Entries shown:
• • • • • • •
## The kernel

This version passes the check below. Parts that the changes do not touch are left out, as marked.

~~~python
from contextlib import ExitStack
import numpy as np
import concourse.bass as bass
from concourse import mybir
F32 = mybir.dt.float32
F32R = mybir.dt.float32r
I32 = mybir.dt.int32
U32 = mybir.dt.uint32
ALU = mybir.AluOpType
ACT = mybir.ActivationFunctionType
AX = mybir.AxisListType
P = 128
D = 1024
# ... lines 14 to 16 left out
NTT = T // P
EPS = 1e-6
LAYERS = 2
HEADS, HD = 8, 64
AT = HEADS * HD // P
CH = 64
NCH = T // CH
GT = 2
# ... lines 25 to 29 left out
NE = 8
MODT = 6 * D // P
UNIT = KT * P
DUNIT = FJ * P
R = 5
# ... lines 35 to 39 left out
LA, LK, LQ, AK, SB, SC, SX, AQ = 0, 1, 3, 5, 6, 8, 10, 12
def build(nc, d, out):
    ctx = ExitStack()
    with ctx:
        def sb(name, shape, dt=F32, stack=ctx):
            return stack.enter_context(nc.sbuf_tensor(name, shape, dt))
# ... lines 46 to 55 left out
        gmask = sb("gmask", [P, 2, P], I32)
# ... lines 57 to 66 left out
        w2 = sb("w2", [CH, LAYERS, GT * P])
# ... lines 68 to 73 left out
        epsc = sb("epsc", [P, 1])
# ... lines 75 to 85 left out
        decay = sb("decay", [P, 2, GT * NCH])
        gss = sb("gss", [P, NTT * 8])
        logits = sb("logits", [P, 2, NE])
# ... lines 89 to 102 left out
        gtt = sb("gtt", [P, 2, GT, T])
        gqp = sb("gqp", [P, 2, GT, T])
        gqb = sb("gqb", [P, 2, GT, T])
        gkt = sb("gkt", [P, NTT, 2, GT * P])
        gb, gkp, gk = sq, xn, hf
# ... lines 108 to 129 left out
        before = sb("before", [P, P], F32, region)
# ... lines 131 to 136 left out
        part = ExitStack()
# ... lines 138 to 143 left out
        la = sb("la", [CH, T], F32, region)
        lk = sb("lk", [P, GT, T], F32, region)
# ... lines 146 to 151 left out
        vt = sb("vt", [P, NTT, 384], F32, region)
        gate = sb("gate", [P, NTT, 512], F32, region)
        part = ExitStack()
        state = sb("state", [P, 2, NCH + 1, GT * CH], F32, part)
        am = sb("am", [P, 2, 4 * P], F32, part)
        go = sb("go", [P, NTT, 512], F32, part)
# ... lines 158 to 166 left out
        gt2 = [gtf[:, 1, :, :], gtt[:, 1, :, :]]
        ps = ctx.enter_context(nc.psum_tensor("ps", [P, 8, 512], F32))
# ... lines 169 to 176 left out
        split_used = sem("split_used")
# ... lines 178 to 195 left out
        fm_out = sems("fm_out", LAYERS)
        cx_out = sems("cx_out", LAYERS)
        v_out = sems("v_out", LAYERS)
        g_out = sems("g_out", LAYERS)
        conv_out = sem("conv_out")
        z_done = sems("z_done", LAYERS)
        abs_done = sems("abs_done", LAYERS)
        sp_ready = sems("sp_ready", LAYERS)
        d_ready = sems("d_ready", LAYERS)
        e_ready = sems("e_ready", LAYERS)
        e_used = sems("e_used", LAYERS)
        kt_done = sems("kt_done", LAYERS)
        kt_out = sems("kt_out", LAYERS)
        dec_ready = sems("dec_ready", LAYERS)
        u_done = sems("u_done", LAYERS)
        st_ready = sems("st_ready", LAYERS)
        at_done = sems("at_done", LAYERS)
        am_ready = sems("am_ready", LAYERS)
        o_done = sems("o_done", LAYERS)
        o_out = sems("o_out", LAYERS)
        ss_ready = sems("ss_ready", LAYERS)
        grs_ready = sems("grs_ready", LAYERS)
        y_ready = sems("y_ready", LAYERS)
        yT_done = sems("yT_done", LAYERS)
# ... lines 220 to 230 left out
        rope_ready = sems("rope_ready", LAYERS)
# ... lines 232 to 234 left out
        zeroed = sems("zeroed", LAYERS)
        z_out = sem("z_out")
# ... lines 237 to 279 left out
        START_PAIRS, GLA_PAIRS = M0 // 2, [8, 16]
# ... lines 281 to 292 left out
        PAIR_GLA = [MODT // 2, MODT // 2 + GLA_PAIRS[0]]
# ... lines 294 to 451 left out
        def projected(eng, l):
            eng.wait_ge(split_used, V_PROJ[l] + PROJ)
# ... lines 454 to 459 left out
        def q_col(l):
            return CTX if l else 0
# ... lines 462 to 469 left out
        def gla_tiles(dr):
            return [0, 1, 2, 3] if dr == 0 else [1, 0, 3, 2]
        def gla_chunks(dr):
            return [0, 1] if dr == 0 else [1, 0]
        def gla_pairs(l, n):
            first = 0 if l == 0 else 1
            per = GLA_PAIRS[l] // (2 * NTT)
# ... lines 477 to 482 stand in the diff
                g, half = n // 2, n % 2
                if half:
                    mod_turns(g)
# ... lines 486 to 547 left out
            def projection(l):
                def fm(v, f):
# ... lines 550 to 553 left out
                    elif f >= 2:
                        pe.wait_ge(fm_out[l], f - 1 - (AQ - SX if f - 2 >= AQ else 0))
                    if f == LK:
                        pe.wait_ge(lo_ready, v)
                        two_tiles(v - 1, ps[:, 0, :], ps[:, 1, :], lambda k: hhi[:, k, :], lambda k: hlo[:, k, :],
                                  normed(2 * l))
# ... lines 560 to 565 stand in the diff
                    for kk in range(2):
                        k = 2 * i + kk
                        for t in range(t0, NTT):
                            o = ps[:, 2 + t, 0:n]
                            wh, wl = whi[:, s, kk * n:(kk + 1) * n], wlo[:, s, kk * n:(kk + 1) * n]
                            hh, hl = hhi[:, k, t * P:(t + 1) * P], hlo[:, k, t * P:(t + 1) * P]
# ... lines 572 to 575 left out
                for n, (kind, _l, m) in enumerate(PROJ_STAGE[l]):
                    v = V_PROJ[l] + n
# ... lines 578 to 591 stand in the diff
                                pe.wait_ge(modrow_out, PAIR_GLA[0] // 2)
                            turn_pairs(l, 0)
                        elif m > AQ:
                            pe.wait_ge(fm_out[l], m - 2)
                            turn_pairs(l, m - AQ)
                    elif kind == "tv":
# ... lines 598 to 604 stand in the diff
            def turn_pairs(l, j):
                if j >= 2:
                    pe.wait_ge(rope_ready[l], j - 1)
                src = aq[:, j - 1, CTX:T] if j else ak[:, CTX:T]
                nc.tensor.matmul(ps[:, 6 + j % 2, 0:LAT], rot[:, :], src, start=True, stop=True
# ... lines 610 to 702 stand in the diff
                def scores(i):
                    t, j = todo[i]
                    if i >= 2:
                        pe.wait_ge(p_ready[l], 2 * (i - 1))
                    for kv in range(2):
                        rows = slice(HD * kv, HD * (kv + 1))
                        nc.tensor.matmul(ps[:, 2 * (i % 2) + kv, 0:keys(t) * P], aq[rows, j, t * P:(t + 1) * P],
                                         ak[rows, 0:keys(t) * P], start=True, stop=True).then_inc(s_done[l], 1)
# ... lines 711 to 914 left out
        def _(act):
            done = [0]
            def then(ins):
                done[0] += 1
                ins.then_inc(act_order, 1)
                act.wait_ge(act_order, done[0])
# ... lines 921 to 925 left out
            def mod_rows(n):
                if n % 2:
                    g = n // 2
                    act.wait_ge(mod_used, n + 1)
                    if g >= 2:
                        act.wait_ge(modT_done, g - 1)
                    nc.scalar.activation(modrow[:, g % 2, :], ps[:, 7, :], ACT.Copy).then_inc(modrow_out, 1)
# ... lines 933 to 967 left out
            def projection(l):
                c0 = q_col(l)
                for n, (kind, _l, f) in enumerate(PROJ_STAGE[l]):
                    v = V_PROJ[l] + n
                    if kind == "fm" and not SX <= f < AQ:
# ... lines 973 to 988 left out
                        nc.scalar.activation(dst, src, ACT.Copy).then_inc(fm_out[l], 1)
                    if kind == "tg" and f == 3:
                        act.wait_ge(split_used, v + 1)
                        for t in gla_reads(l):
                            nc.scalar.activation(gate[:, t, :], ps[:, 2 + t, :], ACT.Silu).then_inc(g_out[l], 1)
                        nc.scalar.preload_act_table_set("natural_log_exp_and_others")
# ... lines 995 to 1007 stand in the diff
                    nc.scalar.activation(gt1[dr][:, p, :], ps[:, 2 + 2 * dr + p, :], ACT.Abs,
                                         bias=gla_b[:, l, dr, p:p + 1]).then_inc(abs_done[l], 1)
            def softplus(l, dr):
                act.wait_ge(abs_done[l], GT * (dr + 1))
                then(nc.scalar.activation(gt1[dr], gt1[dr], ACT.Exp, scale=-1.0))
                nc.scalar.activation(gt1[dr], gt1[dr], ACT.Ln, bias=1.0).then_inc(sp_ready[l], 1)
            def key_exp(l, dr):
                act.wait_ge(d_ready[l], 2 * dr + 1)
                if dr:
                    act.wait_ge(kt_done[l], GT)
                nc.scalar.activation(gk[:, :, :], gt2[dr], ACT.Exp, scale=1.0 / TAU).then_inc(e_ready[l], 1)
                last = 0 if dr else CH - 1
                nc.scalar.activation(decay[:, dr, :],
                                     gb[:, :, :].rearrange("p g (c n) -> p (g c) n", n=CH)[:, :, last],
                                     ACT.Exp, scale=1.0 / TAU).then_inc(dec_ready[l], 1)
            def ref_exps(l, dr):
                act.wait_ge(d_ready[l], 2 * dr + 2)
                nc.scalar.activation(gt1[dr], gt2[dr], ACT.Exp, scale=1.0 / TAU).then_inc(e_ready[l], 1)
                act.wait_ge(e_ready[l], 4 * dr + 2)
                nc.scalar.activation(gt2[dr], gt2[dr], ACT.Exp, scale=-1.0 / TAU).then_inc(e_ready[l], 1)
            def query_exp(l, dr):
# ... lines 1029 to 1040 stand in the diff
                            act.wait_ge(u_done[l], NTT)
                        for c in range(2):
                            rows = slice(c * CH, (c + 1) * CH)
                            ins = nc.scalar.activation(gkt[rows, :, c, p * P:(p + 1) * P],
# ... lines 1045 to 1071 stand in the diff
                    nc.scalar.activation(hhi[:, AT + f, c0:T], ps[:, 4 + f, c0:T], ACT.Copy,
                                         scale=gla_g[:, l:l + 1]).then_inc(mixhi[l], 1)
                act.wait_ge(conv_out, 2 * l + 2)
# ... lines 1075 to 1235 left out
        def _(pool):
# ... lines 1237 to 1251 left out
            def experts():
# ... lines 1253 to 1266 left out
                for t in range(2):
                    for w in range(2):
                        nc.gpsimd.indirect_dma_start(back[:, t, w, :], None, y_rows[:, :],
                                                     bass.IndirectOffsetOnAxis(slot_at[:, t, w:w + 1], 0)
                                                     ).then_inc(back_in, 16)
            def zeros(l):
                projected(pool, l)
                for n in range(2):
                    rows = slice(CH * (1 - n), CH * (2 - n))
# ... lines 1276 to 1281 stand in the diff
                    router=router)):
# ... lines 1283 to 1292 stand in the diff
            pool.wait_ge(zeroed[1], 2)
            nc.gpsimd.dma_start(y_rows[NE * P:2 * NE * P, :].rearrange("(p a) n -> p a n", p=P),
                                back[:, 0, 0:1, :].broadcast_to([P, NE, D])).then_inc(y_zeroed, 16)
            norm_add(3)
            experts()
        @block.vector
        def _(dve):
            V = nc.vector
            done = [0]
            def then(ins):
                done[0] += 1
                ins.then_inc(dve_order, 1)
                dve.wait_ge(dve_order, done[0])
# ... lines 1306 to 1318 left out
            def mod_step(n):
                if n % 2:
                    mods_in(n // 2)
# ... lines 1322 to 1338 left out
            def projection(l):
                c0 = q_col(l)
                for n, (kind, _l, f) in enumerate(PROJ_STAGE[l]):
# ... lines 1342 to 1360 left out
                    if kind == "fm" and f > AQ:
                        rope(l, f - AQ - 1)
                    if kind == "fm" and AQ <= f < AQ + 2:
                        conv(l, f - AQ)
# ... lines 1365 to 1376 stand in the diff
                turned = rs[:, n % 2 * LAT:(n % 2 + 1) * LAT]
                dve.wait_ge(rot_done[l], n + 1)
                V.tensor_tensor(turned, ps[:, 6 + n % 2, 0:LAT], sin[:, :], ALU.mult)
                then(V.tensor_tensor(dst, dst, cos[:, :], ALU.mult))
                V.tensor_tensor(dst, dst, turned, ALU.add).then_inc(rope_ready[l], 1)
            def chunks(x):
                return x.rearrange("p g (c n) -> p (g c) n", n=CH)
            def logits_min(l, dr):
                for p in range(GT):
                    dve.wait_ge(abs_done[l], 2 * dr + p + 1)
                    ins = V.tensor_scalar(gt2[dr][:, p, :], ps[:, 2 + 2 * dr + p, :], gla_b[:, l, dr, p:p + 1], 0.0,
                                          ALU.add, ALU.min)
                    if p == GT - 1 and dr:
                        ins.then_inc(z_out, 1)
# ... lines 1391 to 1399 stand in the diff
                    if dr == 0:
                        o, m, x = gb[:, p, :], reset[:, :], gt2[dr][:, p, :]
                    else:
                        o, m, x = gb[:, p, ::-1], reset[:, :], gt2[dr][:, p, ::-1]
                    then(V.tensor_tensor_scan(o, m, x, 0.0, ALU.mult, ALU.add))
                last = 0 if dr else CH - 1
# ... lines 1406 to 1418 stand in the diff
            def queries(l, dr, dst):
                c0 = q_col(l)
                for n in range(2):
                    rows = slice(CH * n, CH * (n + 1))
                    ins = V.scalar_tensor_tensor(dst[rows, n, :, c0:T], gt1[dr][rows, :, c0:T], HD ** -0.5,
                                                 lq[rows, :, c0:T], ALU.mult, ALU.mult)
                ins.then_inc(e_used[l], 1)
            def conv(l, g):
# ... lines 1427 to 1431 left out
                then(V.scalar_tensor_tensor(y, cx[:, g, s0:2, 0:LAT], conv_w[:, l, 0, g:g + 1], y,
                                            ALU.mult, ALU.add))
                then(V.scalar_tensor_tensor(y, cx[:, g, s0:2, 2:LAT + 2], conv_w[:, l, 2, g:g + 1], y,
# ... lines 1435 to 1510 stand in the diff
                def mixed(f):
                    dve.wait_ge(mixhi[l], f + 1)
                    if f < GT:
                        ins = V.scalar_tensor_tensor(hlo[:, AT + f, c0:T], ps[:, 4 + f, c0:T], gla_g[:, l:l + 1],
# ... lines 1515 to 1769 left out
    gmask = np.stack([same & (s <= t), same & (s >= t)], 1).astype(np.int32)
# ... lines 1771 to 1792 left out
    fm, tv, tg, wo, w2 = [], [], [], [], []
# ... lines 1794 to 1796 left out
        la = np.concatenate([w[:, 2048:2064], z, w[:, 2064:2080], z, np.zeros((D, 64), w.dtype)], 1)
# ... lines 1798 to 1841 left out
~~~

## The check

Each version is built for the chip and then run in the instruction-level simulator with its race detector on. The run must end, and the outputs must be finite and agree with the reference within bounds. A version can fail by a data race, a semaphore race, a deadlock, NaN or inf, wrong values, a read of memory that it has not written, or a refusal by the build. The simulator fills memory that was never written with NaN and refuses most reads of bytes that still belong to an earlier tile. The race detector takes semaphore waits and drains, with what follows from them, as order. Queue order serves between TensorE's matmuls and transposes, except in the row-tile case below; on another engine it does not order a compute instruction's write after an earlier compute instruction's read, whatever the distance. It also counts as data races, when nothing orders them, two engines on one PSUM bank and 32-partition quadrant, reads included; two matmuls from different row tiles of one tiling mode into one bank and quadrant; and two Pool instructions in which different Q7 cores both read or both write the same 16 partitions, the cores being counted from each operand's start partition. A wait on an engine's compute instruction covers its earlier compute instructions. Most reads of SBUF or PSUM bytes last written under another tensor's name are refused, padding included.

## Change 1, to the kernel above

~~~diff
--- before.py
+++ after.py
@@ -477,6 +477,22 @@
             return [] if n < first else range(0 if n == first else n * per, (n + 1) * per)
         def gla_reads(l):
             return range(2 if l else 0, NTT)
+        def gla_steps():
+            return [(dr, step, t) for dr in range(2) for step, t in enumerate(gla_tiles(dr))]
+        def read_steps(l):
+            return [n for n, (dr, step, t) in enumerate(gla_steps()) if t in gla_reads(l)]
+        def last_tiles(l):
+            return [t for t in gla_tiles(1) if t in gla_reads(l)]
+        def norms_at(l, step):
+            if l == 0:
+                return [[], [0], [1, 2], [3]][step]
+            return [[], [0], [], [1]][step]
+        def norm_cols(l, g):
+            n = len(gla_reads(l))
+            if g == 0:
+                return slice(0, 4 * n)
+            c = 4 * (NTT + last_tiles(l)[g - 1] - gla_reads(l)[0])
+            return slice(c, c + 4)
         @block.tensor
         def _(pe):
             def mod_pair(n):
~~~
• • • • • • •
Work order:
Locate the lines above that contain "decay" and copy them.

Solution to this problem:
        decay = sb("decay", [P, 2, GT * NCH])
                nc.scalar.activation(decay[:, dr, :],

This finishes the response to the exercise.